Instructions to follow |
Below is a set of records; print all of them exactly as written.

Information |
↓↓↓
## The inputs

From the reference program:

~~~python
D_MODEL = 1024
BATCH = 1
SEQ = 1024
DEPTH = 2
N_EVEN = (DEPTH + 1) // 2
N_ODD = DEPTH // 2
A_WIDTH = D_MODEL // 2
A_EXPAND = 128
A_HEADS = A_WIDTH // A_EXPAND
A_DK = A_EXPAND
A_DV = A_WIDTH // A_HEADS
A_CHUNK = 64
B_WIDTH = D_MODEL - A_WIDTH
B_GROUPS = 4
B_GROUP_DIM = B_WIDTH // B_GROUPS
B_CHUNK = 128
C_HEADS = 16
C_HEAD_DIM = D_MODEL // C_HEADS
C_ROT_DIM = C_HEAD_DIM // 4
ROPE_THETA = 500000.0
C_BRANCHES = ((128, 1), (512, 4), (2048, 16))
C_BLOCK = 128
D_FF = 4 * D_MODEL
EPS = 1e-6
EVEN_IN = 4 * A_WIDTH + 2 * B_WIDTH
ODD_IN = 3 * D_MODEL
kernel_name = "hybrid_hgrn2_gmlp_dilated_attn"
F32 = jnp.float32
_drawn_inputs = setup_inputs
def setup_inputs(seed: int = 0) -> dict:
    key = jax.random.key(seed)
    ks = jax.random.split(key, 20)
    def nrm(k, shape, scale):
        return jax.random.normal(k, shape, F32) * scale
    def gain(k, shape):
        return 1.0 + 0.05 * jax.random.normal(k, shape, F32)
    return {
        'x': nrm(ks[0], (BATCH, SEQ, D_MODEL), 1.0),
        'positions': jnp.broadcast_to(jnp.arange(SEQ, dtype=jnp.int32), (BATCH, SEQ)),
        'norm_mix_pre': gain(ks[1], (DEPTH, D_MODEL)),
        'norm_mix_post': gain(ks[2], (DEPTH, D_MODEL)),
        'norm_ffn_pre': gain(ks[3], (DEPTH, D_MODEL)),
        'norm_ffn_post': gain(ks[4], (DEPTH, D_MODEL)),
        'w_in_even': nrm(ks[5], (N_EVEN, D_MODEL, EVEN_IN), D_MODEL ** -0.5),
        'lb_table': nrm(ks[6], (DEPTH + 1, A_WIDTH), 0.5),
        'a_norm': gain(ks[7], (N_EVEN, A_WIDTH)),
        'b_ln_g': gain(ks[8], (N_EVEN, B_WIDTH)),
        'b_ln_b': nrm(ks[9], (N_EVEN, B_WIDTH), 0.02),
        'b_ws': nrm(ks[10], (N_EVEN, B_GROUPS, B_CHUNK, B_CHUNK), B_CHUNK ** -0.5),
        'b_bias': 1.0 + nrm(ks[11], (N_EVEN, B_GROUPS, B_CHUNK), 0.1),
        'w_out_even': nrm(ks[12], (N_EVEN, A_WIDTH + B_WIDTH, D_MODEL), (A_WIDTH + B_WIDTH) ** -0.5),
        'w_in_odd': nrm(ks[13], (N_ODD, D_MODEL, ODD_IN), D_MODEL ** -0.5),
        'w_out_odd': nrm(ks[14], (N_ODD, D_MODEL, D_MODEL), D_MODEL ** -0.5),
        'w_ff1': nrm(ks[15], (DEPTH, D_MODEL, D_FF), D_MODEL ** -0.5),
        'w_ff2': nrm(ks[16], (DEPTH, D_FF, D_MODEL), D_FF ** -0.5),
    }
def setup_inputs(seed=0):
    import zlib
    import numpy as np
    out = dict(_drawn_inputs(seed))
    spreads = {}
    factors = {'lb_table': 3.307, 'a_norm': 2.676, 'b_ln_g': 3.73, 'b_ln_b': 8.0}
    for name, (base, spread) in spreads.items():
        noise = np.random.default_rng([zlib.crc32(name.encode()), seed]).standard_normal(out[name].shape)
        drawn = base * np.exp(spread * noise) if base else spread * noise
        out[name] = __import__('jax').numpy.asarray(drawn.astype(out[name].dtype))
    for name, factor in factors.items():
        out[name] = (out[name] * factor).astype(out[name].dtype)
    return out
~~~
↑↑↑
Response box |
## The inputs

From the reference program:

~~~python
D_MODEL = 1024
BATCH = 1
SEQ = 1024
DEPTH = 2
N_EVEN = (DEPTH + 1) // 2
N_ODD = DEPTH // 2
A_WIDTH = D_MODEL // 2
A_EXPAND = 128
A_HEADS = A_WIDTH // A_EXPAND
A_DK = A_EXPAND
A_DV = A_WIDTH // A_HEADS
A_CHUNK = 64
B_WIDTH = D_MODEL - A_WIDTH
B_GROUPS = 4
B_GROUP_DIM = B_WIDTH // B_GROUPS
B_CHUNK = 128
C_HEADS = 16
C_HEAD_DIM = D_MODEL // C_HEADS
C_ROT_DIM = C_HEAD_DIM // 4
ROPE_THETA = 500000.0
C_BRANCHES = ((128, 1), (512, 4), (2048, 16))
C_BLOCK = 128
D_FF = 4 * D_MODEL
EPS = 1e-6
EVEN_IN = 4 * A_WIDTH + 2 * B_WIDTH
ODD_IN = 3 * D_MODEL
kernel_name = "hybrid_hgrn2_gmlp_dilated_attn"
F32 = jnp.float32
_drawn_inputs = setup_inputs
def setup_inputs(seed: int = 0) -> dict:
    key = jax.random.key(seed)
    ks = jax.random.split(key, 20)
    def nrm(k, shape, scale):
        return jax.random.normal(k, shape, F32) * scale
    def gain(k, shape):
        return 1.0 + 0.05 * jax.random.normal(k, shape, F32)
    return {
        'x': nrm(ks[0], (BATCH, SEQ, D_MODEL), 1.0),
        'positions': jnp.broadcast_to(jnp.arange(SEQ, dtype=jnp.int32), (BATCH, SEQ)),
        'norm_mix_pre': gain(ks[1], (DEPTH, D_MODEL)),
        'norm_mix_post': gain(ks[2], (DEPTH, D_MODEL)),
        'norm_ffn_pre': gain(ks[3], (DEPTH, D_MODEL)),
        'norm_ffn_post': gain(ks[4], (DEPTH, D_MODEL)),
        'w_in_even': nrm(ks[5], (N_EVEN, D_MODEL, EVEN_IN), D_MODEL ** -0.5),
        'lb_table': nrm(ks[6], (DEPTH + 1, A_WIDTH), 0.5),
        'a_norm': gain(ks[7], (N_EVEN, A_WIDTH)),
        'b_ln_g': gain(ks[8], (N_EVEN, B_WIDTH)),
        'b_ln_b': nrm(ks[9], (N_EVEN, B_WIDTH), 0.02),
        'b_ws': nrm(ks[10], (N_EVEN, B_GROUPS, B_CHUNK, B_CHUNK), B_CHUNK ** -0.5),
        'b_bias': 1.0 + nrm(ks[11], (N_EVEN, B_GROUPS, B_CHUNK), 0.1),
        'w_out_even': nrm(ks[12], (N_EVEN, A_WIDTH + B_WIDTH, D_MODEL), (A_WIDTH + B_WIDTH) ** -0.5),
        'w_in_odd': nrm(ks[13], (N_ODD, D_MODEL, ODD_IN), D_MODEL ** -0.5),
        'w_out_odd': nrm(ks[14], (N_ODD, D_MODEL, D_MODEL), D_MODEL ** -0.5),
        'w_ff1': nrm(ks[15], (DEPTH, D_MODEL, D_FF), D_MODEL ** -0.5),
        'w_ff2': nrm(ks[16], (DEPTH, D_FF, D_MODEL), D_FF ** -0.5),
    }
def setup_inputs(seed=0):
    import zlib
    import numpy as np
    out = dict(_drawn_inputs(seed))
    spreads = {}
    factors = {'lb_table': 3.307, 'a_norm': 2.676, 'b_ln_g': 3.73, 'b_ln_b': 8.0}
    for name, (base, spread) in spreads.items():
        noise = np.random.default_rng([zlib.crc32(name.encode()), seed]).standard_normal(out[name].shape)
        drawn = base * np.exp(spread * noise) if base else spread * noise
        out[name] = __import__('jax').numpy.asarray(drawn.astype(out[name].dtype))
    for name, factor in factors.items():
        out[name] = (out[name] * factor).astype(out[name].dtype)
    return out
~~~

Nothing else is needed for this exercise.